Dataset records
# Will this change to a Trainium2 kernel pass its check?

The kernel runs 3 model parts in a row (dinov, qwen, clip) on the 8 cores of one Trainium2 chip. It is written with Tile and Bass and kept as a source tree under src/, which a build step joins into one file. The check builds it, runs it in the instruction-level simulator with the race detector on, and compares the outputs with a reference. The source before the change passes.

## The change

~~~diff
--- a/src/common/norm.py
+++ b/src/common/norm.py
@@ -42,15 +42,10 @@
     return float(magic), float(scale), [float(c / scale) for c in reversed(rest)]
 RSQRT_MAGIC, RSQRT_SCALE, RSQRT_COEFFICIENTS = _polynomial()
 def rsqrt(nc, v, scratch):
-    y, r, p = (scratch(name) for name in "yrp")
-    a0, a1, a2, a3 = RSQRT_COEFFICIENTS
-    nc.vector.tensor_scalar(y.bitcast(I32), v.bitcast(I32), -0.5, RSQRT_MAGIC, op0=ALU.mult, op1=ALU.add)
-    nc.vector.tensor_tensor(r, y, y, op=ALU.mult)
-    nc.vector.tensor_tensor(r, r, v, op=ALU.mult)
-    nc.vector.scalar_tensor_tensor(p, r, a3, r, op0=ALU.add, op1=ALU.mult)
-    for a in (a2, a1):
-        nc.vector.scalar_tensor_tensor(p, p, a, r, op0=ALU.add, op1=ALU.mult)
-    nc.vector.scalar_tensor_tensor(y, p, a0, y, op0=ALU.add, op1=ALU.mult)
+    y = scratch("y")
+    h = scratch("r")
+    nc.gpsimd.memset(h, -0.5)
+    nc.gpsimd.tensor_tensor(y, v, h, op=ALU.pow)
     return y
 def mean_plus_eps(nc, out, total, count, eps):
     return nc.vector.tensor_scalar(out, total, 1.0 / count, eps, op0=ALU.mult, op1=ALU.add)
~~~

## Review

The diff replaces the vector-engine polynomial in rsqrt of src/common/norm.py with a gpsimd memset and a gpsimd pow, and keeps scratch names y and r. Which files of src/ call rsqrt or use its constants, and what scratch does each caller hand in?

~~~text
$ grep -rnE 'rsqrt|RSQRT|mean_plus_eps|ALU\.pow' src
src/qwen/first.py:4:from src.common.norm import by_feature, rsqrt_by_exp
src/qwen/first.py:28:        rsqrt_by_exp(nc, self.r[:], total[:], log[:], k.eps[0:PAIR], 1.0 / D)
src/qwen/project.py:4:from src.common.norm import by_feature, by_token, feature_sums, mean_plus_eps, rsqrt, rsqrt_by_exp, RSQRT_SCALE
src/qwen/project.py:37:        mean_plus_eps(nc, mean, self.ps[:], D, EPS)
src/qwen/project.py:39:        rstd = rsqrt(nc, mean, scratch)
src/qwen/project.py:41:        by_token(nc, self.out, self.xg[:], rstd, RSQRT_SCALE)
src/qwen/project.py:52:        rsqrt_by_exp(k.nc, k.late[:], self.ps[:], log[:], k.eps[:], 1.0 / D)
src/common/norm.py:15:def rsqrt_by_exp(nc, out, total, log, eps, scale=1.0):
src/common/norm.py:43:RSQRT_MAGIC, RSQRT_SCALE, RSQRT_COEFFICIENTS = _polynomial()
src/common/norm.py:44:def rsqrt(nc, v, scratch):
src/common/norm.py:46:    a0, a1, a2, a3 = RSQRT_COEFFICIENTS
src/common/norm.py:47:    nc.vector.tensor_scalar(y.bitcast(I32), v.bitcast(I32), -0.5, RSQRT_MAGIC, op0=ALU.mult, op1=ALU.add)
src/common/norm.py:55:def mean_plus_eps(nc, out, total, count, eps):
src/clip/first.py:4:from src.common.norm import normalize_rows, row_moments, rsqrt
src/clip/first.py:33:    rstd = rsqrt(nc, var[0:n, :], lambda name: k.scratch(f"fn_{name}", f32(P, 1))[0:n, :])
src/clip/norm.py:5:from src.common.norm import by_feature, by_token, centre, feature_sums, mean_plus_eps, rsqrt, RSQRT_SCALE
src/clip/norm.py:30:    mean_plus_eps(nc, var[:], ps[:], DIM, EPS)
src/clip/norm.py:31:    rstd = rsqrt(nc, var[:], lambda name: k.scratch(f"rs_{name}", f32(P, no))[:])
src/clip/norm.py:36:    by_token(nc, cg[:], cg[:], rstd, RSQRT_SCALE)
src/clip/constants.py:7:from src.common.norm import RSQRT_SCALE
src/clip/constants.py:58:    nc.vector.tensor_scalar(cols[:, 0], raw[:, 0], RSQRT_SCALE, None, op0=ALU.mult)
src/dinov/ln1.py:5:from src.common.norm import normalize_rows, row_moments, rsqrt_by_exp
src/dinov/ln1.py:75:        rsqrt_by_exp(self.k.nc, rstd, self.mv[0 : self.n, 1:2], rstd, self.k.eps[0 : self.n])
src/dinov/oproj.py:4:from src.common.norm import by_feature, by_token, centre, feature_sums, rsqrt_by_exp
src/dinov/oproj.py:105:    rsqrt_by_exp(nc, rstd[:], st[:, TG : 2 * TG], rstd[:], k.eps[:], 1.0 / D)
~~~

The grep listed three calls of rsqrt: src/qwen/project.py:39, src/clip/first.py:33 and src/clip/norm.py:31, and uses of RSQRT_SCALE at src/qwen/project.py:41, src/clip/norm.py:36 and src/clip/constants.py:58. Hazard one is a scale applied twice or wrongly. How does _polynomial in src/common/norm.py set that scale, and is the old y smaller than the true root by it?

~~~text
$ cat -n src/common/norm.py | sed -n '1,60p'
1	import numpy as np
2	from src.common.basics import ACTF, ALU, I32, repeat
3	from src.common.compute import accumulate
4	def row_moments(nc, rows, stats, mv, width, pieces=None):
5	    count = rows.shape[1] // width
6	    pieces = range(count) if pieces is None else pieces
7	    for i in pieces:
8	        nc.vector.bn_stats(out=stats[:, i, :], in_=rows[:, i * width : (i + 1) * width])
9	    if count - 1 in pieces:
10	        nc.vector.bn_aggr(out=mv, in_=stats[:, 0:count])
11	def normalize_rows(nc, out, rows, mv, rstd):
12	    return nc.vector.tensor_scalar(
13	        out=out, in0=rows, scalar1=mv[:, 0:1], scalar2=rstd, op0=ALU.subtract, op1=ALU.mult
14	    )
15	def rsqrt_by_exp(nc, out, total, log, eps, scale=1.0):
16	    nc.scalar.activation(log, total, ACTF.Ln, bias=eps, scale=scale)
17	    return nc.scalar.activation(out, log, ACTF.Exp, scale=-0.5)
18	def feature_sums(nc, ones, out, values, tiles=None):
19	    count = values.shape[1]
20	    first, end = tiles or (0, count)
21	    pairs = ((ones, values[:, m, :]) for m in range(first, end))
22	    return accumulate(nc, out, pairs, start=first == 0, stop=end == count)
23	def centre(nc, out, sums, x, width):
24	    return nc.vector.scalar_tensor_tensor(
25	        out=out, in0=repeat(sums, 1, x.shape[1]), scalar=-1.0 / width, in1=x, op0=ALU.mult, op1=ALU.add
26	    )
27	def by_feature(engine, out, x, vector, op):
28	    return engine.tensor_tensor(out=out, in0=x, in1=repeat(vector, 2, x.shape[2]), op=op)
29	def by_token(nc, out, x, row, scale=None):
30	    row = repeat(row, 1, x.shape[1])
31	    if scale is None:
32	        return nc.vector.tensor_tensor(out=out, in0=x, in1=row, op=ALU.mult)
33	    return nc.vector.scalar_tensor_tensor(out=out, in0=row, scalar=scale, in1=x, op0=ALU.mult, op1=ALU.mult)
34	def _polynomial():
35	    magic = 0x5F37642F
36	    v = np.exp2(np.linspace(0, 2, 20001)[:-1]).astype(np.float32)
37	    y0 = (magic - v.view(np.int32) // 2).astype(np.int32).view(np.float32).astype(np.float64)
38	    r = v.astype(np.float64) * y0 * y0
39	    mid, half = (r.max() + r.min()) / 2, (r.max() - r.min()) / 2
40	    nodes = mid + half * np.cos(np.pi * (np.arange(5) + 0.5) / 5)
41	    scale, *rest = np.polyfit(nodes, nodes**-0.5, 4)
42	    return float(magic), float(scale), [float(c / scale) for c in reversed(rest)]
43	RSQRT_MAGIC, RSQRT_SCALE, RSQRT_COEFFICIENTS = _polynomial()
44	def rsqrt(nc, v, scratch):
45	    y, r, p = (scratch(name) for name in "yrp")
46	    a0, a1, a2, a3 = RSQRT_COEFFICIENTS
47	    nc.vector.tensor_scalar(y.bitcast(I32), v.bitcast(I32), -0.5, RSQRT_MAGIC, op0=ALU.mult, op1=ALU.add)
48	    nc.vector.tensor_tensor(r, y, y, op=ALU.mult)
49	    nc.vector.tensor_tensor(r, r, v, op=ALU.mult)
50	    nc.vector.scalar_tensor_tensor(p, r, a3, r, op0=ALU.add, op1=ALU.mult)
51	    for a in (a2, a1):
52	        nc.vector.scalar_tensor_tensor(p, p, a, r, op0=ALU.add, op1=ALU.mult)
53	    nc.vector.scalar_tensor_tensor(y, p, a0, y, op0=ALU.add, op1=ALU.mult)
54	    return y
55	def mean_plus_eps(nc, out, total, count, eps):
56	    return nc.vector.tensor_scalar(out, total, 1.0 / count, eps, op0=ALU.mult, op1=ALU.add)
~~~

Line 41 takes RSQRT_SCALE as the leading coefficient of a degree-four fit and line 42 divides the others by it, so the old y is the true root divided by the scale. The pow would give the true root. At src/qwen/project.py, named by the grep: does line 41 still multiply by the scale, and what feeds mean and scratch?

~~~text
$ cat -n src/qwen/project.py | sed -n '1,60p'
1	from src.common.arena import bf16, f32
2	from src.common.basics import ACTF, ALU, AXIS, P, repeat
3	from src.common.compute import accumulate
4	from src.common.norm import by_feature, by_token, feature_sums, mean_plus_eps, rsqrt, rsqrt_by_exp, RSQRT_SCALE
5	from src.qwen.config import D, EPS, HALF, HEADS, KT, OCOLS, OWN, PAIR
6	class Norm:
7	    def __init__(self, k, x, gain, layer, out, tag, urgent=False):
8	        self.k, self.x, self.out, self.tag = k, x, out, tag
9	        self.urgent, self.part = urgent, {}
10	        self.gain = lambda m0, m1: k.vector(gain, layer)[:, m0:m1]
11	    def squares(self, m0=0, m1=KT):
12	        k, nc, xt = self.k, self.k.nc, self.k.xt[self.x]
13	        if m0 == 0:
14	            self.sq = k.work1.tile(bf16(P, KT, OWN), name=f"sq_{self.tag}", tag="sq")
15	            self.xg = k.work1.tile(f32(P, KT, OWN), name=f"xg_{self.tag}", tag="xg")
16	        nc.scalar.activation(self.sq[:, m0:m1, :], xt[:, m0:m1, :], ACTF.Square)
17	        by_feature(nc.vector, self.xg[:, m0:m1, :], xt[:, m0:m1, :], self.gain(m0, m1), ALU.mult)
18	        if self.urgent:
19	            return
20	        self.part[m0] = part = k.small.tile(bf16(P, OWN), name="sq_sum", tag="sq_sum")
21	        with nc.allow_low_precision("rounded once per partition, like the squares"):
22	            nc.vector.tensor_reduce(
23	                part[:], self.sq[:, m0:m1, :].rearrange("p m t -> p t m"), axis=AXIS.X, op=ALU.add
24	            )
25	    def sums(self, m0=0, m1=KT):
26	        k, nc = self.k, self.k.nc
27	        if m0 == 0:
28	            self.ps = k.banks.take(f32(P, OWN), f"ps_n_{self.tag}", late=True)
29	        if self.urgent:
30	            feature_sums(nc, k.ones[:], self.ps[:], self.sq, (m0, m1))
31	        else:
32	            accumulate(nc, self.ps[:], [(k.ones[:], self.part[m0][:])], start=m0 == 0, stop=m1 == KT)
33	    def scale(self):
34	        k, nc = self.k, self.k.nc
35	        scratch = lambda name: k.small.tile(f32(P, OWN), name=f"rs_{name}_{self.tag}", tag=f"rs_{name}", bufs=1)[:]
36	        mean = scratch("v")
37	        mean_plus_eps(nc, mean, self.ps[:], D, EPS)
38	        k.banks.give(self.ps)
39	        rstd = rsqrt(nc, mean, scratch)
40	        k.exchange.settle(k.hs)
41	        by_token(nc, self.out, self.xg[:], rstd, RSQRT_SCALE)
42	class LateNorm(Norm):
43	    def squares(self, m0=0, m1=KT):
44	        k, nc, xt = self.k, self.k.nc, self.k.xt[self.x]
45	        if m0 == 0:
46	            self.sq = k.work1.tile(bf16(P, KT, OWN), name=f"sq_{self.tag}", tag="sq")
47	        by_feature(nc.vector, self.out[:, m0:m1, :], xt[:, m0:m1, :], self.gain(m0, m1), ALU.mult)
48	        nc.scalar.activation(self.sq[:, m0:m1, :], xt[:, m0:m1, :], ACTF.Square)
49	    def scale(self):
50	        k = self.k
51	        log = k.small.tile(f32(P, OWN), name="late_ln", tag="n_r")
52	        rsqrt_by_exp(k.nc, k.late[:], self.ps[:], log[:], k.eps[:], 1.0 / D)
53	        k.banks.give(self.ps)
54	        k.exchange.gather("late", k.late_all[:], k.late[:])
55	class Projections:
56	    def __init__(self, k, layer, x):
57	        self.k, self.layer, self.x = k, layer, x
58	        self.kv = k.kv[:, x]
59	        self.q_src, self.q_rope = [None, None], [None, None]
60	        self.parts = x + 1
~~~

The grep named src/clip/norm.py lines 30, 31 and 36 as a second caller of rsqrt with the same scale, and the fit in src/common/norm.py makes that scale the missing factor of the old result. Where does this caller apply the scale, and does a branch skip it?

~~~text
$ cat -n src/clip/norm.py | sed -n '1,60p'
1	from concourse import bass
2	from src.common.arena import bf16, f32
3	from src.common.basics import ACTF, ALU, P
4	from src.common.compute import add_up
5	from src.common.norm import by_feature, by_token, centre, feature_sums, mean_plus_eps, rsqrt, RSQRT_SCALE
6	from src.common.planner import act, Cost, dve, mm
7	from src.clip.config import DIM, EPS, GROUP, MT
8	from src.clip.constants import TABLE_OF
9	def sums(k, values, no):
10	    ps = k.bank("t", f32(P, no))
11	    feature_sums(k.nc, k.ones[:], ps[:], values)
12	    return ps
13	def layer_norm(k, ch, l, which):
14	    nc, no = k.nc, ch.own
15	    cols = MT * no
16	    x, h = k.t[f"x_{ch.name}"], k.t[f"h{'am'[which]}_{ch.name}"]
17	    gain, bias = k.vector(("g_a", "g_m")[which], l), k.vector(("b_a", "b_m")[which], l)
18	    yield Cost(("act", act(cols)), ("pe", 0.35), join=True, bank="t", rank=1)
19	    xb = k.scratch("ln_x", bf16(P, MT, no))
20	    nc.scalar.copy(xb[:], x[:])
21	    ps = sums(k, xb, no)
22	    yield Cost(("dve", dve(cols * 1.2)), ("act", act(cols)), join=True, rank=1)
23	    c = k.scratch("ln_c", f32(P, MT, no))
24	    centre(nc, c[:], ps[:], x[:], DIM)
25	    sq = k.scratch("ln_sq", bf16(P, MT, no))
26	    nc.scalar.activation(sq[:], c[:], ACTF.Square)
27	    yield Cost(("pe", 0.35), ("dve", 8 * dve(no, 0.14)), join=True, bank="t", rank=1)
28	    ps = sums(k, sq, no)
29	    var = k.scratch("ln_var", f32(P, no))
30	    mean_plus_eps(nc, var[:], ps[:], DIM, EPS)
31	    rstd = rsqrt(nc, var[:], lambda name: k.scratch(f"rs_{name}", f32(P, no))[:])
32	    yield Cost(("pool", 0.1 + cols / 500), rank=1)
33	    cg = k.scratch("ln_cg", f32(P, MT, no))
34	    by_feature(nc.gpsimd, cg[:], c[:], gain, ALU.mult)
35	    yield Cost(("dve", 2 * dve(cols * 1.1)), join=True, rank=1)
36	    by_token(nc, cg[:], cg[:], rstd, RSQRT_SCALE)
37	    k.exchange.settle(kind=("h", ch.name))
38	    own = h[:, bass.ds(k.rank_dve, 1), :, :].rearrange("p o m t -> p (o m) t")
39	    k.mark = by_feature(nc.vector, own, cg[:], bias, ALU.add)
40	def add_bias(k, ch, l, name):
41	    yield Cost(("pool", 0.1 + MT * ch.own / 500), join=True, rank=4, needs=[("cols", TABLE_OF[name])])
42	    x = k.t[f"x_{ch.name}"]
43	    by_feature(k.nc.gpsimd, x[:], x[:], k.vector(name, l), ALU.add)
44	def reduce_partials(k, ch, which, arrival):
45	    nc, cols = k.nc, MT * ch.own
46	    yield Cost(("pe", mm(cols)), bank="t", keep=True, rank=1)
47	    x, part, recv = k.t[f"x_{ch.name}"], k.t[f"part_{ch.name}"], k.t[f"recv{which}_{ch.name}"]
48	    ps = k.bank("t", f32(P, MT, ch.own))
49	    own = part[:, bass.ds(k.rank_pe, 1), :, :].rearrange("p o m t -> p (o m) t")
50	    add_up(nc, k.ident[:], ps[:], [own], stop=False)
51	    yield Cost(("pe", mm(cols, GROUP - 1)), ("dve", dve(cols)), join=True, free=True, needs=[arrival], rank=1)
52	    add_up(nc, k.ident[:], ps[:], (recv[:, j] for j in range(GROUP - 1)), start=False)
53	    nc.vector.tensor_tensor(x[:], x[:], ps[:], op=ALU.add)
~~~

What you have to do:
Exactly as written, please reproduce the lines from the first line of the data to the line containing "-42,15 +42,10 @@", inclusive, and nothing else.

Response area:
# Will this change to a Trainium2 kernel pass its check?

The kernel runs 3 model parts in a row (dinov, qwen, clip) on the 8 cores of one Trainium2 chip. It is written with Tile and Bass and kept as a source tree under src/, which a build step joins into one file. The check builds it, runs it in the instruction-level simulator with the race detector on, and compares the outputs with a reference. The source before the change passes.

## The change

~~~diff
--- a/src/common/norm.py
+++ b/src/common/norm.py
@@ -42,15 +42,10 @@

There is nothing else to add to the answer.